(Data items)
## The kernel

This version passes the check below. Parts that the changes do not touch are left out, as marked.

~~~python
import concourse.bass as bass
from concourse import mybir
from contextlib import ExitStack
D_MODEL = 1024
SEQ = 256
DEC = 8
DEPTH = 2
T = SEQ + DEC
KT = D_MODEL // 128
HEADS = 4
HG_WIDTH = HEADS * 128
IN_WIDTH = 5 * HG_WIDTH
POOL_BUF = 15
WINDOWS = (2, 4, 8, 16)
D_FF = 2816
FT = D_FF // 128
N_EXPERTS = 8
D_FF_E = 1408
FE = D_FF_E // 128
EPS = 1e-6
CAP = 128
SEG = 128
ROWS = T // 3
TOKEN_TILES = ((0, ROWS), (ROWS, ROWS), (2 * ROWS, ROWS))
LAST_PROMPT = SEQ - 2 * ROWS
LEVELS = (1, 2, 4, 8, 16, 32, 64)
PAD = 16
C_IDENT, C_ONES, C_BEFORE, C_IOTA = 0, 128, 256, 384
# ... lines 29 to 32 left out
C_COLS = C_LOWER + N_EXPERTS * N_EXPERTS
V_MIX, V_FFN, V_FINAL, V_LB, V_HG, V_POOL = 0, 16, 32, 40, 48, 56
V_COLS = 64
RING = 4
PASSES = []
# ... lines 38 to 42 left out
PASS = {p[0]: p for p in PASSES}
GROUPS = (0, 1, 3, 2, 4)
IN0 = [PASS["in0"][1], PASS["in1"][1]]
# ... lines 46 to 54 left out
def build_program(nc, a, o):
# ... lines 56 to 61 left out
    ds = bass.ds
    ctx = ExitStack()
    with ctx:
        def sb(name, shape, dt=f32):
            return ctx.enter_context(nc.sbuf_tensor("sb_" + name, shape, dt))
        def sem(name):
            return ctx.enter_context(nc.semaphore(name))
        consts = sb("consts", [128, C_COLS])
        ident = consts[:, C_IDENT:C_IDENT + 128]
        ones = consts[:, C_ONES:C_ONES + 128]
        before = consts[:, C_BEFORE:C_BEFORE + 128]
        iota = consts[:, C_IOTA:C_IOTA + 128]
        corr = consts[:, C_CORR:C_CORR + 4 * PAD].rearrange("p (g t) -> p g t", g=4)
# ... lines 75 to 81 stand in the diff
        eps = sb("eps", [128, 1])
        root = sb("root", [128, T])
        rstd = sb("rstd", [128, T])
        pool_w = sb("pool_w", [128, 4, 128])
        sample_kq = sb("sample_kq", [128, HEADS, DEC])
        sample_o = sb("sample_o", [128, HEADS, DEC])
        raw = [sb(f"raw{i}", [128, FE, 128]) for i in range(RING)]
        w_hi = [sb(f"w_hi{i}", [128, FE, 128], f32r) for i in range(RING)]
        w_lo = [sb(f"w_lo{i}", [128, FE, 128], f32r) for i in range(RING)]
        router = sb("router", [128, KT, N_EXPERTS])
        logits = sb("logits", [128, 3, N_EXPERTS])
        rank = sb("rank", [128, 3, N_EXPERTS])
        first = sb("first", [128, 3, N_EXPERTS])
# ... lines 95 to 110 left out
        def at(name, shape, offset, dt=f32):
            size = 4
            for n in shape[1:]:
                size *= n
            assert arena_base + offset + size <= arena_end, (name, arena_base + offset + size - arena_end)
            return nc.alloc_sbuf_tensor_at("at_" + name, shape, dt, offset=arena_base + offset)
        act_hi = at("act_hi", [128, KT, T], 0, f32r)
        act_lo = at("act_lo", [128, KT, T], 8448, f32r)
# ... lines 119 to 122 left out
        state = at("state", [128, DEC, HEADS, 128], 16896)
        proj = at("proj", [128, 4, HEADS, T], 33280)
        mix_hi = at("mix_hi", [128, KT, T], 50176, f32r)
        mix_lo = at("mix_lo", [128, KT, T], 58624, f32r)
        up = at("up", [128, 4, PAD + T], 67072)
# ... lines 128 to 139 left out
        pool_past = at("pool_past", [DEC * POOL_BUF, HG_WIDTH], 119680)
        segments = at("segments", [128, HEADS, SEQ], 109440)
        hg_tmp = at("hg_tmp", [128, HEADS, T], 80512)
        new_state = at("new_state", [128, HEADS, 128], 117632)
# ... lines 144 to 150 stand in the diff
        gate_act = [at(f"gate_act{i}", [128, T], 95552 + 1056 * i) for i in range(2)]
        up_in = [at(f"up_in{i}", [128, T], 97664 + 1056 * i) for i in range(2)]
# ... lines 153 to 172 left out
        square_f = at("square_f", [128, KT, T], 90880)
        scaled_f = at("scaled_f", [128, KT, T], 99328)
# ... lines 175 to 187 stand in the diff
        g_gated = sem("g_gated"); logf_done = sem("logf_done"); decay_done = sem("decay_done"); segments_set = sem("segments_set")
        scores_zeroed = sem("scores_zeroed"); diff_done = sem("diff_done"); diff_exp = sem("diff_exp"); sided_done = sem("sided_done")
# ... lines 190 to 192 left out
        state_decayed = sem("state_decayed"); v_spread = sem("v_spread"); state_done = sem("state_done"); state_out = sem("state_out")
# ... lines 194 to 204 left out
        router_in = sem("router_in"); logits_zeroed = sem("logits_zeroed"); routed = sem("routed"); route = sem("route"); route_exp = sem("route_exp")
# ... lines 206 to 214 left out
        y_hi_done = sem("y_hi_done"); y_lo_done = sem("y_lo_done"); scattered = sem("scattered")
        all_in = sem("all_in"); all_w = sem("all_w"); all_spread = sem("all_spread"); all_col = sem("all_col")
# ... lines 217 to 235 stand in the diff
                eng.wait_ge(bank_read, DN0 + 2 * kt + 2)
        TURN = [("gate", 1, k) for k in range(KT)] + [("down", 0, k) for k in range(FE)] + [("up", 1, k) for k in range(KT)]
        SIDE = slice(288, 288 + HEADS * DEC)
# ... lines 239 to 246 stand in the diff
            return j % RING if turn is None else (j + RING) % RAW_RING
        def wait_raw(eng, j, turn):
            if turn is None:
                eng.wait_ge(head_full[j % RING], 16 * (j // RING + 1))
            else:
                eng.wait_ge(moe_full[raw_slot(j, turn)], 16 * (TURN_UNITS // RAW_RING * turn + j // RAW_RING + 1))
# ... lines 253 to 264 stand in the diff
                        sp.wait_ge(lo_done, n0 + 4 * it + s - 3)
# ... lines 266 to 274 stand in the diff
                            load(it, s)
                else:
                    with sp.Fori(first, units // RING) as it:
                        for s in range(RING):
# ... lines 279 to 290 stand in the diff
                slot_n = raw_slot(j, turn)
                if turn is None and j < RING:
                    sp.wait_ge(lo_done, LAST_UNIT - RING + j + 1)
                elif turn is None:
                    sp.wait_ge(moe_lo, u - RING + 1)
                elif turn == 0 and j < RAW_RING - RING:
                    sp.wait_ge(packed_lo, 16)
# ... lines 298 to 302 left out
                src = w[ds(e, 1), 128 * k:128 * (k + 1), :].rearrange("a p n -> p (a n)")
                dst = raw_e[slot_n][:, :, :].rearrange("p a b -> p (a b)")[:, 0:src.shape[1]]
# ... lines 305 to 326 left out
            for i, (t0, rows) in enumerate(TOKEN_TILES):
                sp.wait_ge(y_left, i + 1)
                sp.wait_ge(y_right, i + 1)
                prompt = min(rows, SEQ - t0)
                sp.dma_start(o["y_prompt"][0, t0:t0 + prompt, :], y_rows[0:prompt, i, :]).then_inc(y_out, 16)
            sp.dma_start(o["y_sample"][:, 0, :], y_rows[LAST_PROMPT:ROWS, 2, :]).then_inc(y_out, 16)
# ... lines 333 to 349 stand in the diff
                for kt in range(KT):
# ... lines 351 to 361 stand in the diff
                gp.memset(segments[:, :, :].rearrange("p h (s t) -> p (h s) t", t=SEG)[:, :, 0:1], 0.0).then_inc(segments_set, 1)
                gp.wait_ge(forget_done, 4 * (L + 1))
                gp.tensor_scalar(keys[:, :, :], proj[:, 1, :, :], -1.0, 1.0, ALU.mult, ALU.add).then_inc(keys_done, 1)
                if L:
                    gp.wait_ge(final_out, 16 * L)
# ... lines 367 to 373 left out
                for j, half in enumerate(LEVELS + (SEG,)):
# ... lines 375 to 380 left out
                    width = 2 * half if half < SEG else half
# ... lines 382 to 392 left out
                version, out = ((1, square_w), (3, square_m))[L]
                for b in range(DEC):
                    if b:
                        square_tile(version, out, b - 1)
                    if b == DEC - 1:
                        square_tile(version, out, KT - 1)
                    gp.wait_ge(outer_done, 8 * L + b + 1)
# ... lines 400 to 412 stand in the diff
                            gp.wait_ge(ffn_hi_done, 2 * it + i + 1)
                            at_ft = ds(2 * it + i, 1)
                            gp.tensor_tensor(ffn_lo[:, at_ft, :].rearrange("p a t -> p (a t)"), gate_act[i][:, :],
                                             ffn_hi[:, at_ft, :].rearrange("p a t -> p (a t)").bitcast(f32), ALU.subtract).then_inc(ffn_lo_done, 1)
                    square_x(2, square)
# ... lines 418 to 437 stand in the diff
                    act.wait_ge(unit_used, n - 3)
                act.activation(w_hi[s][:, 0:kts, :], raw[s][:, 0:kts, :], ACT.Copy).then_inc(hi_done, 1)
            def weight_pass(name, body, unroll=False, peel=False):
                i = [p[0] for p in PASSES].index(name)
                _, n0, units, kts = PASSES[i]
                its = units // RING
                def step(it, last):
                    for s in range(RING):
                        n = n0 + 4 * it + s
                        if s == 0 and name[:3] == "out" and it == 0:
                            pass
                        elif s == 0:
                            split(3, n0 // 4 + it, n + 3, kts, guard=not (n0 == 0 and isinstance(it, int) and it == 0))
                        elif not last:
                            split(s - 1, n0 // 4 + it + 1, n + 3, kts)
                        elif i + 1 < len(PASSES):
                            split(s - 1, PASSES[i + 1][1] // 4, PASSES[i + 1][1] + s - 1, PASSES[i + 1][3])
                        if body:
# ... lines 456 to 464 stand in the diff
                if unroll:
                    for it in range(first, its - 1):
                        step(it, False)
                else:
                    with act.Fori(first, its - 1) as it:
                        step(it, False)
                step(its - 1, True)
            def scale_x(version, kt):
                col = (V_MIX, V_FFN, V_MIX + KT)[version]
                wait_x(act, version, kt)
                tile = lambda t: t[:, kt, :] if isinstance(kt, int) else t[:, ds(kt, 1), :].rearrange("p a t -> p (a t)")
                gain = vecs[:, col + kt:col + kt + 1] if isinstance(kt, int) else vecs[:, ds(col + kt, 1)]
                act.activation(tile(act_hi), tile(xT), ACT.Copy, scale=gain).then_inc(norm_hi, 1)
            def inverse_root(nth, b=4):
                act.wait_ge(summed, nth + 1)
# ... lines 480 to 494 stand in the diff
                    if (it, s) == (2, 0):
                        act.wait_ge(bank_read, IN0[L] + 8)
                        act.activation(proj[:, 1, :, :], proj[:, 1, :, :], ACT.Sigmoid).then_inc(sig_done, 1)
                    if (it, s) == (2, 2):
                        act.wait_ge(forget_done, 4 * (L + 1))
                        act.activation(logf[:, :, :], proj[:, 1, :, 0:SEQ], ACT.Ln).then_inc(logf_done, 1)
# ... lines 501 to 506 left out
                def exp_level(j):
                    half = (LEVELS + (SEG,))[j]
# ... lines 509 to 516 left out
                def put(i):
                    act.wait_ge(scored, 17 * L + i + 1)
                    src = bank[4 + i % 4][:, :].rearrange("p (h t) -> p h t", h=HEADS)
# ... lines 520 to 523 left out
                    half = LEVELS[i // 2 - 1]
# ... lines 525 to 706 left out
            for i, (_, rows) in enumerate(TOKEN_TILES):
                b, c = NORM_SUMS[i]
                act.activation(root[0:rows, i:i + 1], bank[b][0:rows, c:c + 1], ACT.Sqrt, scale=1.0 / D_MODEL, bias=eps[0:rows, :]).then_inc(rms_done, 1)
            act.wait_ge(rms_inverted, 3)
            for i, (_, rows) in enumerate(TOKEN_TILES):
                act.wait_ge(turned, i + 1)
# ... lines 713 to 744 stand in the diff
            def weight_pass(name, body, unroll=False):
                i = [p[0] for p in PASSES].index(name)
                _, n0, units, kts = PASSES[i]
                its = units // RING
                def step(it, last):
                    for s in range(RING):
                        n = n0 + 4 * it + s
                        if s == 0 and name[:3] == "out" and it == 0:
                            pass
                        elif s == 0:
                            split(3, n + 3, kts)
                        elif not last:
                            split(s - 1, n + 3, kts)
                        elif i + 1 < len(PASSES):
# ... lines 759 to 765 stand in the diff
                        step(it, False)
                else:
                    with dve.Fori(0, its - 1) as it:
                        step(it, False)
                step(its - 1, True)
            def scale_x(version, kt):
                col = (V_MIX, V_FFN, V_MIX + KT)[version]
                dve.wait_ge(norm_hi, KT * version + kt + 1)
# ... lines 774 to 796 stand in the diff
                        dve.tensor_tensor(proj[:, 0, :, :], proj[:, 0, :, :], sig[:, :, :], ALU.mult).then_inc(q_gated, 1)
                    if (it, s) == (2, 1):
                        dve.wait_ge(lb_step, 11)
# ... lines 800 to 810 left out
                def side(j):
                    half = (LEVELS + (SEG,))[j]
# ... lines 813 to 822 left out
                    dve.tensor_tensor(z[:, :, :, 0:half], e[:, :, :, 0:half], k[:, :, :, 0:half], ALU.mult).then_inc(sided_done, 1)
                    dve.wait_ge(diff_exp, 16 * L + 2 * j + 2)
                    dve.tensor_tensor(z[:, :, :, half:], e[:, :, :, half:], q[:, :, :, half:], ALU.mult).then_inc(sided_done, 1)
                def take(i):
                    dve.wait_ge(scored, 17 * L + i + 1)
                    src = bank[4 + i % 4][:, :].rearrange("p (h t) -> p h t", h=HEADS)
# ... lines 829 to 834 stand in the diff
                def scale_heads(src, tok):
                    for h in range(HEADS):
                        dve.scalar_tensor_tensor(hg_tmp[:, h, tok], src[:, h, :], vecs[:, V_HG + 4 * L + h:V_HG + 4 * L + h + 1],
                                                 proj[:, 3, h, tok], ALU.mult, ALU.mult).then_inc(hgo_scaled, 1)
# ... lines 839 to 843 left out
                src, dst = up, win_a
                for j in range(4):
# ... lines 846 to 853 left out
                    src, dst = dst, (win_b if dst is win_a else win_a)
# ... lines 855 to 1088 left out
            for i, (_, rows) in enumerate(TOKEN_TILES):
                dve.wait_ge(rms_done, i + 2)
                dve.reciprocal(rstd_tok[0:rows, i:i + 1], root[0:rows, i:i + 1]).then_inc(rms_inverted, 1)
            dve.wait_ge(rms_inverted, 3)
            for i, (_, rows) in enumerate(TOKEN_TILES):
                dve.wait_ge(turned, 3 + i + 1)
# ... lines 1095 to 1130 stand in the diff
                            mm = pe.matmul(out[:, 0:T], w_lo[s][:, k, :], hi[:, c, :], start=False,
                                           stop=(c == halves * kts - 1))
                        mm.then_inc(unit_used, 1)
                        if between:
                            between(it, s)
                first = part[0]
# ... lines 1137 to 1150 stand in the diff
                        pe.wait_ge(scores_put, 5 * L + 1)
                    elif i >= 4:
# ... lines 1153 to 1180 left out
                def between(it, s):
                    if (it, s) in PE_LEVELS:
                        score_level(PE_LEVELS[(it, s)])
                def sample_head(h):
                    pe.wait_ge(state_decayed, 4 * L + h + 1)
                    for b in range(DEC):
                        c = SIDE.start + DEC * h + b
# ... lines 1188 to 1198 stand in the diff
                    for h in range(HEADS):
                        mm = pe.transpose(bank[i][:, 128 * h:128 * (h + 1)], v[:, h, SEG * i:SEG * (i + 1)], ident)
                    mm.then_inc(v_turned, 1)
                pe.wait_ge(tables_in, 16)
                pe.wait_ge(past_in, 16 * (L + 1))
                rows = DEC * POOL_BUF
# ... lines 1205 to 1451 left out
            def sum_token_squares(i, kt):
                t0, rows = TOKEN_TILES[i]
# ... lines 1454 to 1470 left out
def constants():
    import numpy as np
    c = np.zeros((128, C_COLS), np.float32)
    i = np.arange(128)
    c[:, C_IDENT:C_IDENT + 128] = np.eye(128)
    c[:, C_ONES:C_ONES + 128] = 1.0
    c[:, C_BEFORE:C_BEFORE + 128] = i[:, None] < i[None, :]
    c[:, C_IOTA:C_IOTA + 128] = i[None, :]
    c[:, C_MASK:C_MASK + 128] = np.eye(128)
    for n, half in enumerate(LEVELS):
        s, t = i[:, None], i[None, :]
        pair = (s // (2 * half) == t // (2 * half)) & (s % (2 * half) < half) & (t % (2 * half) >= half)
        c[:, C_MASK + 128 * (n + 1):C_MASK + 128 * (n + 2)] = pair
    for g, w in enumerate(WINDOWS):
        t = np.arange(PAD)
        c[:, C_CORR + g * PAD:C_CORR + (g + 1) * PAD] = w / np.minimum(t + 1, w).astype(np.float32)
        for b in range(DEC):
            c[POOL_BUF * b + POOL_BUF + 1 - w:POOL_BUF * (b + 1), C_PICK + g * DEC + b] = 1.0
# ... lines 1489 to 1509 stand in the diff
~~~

■ Exercise prompt ■
A single number is the whole answer: how many lines in the entries hold the word "scored".

■ Output for this exercise ■
2